> **DATA FOR REVIEW**
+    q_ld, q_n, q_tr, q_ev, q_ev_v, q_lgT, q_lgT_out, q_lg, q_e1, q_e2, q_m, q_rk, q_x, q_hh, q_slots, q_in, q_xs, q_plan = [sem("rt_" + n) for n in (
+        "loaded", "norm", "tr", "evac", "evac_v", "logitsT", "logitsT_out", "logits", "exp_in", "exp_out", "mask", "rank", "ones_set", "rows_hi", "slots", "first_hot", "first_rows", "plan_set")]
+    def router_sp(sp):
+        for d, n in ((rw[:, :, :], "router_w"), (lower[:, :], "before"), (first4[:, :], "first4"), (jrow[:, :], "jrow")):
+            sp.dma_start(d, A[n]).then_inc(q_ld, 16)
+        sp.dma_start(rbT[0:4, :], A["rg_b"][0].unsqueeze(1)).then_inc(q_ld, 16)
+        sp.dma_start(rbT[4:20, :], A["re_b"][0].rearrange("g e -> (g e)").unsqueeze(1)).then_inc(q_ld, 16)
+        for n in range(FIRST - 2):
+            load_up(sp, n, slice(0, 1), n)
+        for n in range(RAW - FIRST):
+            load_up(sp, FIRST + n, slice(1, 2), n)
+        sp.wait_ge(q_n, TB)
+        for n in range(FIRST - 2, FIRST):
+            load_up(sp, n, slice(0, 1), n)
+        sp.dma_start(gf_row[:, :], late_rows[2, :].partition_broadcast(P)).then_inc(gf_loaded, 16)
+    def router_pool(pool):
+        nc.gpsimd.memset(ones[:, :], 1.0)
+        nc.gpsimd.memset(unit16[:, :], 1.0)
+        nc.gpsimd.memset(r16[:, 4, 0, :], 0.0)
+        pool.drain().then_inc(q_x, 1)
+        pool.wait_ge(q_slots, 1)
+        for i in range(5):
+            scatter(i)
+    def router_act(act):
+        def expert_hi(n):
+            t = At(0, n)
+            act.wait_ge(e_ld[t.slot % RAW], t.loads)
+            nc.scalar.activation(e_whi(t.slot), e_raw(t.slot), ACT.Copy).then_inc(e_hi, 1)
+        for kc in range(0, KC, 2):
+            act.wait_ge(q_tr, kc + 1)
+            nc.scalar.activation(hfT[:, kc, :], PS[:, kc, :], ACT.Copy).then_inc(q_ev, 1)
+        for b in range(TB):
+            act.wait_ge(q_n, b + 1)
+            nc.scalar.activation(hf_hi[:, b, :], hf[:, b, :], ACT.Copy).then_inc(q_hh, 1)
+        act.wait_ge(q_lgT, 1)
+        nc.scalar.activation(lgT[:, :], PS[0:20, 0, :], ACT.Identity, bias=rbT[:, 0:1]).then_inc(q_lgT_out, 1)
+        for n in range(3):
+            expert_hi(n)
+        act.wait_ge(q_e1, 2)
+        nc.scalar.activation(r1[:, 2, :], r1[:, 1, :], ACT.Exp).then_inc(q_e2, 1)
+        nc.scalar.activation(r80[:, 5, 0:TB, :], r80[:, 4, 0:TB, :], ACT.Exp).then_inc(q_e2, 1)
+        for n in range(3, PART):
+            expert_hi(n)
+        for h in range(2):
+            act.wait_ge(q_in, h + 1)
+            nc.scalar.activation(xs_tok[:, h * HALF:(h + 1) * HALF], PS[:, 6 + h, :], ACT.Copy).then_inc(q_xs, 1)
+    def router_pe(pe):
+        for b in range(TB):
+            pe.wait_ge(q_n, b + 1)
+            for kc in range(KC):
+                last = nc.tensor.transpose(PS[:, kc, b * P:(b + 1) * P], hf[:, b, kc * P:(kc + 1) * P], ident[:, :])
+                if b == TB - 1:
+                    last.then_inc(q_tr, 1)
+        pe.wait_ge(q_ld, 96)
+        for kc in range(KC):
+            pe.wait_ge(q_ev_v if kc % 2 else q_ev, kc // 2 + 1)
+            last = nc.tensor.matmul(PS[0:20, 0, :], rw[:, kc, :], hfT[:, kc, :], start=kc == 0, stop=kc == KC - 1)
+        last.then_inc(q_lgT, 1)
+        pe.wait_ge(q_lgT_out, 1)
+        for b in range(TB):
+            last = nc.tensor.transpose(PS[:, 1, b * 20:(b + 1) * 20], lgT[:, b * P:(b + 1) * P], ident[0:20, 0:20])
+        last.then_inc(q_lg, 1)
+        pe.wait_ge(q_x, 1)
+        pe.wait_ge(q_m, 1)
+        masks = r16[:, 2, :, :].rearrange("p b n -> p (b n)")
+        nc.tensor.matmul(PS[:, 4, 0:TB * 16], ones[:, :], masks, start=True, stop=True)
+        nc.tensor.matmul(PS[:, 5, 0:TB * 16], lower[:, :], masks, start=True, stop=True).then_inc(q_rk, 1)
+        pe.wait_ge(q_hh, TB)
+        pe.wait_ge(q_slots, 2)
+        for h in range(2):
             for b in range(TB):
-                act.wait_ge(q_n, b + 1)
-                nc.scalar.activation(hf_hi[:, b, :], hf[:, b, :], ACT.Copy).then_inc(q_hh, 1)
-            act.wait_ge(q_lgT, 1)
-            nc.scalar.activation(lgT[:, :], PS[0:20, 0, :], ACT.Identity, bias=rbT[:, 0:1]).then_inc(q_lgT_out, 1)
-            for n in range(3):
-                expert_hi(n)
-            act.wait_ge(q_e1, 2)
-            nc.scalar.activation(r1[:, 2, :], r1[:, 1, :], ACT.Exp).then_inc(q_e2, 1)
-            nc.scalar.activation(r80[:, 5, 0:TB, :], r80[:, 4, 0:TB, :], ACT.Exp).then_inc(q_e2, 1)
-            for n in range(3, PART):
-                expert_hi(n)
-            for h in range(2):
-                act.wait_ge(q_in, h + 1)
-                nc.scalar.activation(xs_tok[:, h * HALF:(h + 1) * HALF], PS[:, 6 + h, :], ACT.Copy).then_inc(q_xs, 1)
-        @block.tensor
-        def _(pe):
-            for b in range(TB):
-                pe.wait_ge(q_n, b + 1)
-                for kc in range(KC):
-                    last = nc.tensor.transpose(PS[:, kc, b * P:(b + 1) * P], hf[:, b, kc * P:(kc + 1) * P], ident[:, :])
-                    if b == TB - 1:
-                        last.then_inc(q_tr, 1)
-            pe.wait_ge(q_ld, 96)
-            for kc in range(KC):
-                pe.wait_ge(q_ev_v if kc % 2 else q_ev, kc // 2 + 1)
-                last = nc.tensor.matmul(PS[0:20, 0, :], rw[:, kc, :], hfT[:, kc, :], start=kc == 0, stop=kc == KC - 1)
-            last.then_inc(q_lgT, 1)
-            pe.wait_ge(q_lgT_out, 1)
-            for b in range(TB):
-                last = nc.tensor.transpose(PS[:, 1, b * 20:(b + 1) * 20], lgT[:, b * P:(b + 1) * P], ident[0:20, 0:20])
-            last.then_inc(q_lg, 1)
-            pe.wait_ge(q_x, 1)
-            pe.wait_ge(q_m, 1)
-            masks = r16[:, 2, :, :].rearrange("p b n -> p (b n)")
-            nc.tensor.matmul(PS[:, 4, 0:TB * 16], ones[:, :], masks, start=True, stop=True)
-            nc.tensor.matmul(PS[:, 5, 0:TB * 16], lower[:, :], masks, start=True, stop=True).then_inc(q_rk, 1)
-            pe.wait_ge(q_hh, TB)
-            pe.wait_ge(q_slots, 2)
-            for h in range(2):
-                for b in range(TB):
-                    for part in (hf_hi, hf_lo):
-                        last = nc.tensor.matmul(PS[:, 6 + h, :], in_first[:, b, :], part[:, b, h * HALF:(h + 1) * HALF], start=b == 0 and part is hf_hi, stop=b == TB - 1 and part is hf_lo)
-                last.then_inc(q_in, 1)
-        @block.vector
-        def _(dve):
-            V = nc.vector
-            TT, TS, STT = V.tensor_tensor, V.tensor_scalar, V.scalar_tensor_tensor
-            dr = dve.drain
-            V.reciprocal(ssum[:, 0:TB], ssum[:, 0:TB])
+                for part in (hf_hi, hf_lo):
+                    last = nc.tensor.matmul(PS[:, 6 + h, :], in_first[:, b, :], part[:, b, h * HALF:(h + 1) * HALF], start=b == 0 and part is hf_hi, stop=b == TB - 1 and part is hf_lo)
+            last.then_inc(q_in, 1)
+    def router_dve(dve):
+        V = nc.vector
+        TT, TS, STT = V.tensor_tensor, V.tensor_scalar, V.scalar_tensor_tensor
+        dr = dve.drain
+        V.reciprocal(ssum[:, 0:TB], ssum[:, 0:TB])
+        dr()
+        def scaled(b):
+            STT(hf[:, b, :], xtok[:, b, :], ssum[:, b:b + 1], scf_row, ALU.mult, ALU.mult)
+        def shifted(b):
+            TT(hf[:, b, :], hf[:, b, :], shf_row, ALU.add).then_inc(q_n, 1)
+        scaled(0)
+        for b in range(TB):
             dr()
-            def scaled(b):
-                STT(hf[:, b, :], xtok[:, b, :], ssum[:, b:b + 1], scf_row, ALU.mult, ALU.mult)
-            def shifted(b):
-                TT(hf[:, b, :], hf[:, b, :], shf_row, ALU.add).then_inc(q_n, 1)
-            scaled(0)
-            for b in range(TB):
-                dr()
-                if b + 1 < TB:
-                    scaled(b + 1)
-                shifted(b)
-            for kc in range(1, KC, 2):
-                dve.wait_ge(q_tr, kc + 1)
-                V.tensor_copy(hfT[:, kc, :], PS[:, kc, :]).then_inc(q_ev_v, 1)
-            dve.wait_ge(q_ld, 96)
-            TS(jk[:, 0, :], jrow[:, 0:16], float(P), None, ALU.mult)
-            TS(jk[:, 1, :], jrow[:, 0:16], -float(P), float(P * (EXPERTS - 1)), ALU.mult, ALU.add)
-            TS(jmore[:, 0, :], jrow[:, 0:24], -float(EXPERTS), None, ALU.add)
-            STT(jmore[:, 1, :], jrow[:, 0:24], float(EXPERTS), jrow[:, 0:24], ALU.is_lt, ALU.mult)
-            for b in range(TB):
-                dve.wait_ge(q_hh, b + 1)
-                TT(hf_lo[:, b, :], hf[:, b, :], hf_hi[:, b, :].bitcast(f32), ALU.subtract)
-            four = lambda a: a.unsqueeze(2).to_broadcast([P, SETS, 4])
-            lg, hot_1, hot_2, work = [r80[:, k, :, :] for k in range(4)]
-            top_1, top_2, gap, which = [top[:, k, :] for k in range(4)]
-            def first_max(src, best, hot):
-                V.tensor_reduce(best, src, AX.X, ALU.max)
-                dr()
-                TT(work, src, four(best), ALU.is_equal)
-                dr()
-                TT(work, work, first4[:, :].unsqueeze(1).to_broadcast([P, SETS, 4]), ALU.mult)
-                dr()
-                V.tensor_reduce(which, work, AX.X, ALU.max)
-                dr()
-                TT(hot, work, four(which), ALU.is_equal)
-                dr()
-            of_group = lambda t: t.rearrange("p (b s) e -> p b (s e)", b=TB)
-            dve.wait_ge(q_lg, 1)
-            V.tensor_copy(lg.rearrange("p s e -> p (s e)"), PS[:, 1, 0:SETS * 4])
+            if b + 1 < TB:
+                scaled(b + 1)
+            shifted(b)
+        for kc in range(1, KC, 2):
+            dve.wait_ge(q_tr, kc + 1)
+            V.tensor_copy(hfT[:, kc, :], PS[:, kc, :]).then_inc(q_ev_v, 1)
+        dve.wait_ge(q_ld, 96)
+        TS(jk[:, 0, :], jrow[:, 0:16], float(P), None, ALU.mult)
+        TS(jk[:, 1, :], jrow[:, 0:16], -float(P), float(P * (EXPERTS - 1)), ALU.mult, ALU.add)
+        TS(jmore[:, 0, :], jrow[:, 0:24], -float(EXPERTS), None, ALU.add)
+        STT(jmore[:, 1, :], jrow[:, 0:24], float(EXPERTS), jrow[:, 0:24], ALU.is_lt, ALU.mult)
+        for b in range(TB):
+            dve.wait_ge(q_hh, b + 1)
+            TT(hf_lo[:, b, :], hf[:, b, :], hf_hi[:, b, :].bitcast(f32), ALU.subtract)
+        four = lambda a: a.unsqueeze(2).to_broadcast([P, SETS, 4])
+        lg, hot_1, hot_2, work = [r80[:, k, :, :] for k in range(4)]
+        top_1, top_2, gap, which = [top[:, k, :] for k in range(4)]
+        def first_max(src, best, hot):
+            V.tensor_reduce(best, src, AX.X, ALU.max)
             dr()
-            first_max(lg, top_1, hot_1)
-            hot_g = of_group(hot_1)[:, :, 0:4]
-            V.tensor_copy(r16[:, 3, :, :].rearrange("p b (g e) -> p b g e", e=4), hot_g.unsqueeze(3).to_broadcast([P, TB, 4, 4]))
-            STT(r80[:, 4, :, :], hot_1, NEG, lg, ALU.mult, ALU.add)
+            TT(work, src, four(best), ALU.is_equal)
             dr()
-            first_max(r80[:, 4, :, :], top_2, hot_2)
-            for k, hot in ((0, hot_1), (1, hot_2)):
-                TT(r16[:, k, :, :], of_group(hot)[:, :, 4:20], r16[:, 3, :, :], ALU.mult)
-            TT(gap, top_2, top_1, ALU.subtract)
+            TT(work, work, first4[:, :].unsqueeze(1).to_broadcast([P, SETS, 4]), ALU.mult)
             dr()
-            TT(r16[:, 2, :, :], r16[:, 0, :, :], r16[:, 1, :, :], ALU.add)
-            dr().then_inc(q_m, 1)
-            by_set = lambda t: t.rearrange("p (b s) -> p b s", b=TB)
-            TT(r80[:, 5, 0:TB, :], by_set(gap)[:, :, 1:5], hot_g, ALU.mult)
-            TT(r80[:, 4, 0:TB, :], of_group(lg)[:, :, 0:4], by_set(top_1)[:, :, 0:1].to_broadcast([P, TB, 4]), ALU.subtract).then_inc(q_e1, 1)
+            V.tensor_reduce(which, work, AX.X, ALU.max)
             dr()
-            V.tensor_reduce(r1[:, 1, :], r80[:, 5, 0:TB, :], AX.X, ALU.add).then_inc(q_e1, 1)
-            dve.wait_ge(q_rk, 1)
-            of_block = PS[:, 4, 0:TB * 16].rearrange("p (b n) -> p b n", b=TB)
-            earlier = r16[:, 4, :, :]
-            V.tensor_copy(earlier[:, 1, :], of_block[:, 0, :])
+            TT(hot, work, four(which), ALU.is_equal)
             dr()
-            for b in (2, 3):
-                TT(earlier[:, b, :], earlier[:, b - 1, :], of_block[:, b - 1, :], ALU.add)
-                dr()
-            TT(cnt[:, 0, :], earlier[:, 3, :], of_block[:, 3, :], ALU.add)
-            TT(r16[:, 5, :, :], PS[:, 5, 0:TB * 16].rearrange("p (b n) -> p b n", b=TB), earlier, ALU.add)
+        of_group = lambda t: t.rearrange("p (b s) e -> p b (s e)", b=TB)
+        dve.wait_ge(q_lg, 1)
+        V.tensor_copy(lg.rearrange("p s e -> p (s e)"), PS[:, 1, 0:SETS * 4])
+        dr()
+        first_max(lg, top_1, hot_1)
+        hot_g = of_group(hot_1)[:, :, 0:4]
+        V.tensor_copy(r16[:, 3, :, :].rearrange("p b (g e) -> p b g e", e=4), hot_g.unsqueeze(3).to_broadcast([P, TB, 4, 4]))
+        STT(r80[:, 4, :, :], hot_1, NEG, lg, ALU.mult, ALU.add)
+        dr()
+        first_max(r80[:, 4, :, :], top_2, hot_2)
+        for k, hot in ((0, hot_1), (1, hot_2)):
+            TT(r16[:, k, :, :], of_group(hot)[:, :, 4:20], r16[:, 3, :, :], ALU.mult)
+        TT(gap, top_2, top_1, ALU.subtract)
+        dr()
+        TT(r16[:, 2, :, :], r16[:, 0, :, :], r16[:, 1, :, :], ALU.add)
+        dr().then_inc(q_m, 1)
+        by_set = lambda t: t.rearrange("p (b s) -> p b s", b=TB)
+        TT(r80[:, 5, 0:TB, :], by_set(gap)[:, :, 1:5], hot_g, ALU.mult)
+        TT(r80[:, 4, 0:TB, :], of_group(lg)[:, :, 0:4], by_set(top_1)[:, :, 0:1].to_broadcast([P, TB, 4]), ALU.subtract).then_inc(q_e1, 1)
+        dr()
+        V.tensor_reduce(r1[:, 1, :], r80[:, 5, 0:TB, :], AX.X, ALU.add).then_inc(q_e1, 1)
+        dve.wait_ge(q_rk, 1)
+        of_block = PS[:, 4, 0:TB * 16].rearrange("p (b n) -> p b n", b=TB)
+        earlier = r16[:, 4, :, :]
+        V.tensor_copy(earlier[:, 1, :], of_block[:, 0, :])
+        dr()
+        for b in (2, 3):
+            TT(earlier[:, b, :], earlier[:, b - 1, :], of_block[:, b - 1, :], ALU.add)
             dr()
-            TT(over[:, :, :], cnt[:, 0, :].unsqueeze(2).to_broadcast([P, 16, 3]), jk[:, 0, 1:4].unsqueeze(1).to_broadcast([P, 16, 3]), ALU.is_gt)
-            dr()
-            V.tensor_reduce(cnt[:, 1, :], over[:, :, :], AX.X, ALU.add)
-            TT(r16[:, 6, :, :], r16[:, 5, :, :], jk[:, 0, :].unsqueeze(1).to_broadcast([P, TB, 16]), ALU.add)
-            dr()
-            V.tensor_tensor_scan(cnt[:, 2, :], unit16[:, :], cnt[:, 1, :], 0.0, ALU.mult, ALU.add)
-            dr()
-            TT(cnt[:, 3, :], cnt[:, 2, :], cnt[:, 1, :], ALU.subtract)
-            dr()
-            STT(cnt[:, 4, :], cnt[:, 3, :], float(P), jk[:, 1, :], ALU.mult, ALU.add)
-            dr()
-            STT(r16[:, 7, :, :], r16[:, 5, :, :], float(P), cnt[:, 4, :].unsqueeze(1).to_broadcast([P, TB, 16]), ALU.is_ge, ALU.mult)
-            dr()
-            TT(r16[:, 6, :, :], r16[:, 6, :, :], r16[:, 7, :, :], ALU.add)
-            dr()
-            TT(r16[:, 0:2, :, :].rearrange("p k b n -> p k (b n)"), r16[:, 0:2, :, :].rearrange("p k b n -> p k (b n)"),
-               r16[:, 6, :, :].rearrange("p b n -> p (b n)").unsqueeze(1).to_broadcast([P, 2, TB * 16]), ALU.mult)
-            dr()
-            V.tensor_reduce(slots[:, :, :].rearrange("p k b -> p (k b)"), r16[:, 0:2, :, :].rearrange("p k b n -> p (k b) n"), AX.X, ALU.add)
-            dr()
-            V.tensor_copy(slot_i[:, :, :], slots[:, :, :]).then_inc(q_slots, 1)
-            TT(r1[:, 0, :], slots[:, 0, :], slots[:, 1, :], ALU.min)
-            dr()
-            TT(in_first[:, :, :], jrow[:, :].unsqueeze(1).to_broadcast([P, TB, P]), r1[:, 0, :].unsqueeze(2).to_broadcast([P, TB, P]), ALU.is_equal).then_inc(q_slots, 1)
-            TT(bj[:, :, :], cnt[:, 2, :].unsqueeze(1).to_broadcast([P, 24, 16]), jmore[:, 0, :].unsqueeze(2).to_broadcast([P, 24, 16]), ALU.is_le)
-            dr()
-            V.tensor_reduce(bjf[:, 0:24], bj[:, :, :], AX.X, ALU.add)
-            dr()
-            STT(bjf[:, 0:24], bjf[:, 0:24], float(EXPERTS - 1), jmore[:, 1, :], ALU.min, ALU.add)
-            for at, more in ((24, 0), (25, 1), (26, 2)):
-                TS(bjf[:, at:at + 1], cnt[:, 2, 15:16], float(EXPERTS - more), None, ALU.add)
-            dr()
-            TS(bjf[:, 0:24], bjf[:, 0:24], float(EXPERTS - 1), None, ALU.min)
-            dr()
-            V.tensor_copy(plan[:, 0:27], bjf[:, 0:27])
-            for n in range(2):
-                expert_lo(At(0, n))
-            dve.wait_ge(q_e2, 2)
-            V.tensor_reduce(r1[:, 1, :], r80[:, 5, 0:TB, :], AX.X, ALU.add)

> **WHAT YOU SHOULD DO**
What is needed is an exact copy of the entries above, from the first line through the line holding "nc.gpsimd.memset(ones[:, :], 1.0)", with both of those lines kept; please give nothing else.

> **ANSWER SPACE**
+    q_ld, q_n, q_tr, q_ev, q_ev_v, q_lgT, q_lgT_out, q_lg, q_e1, q_e2, q_m, q_rk, q_x, q_hh, q_slots, q_in, q_xs, q_plan = [sem("rt_" + n) for n in (
+        "loaded", "norm", "tr", "evac", "evac_v", "logitsT", "logitsT_out", "logits", "exp_in", "exp_out", "mask", "rank", "ones_set", "rows_hi", "slots", "first_hot", "first_rows", "plan_set")]
+    def router_sp(sp):
+        for d, n in ((rw[:, :, :], "router_w"), (lower[:, :], "before"), (first4[:, :], "first4"), (jrow[:, :], "jrow")):
+            sp.dma_start(d, A[n]).then_inc(q_ld, 16)
+        sp.dma_start(rbT[0:4, :], A["rg_b"][0].unsqueeze(1)).then_inc(q_ld, 16)
+        sp.dma_start(rbT[4:20, :], A["re_b"][0].rearrange("g e -> (g e)").unsqueeze(1)).then_inc(q_ld, 16)
+        for n in range(FIRST - 2):
+            load_up(sp, n, slice(0, 1), n)
+        for n in range(RAW - FIRST):
+            load_up(sp, FIRST + n, slice(1, 2), n)
+        sp.wait_ge(q_n, TB)
+        for n in range(FIRST - 2, FIRST):
+            load_up(sp, n, slice(0, 1), n)
+        sp.dma_start(gf_row[:, :], late_rows[2, :].partition_broadcast(P)).then_inc(gf_loaded, 16)
+    def router_pool(pool):
+        nc.gpsimd.memset(ones[:, :], 1.0)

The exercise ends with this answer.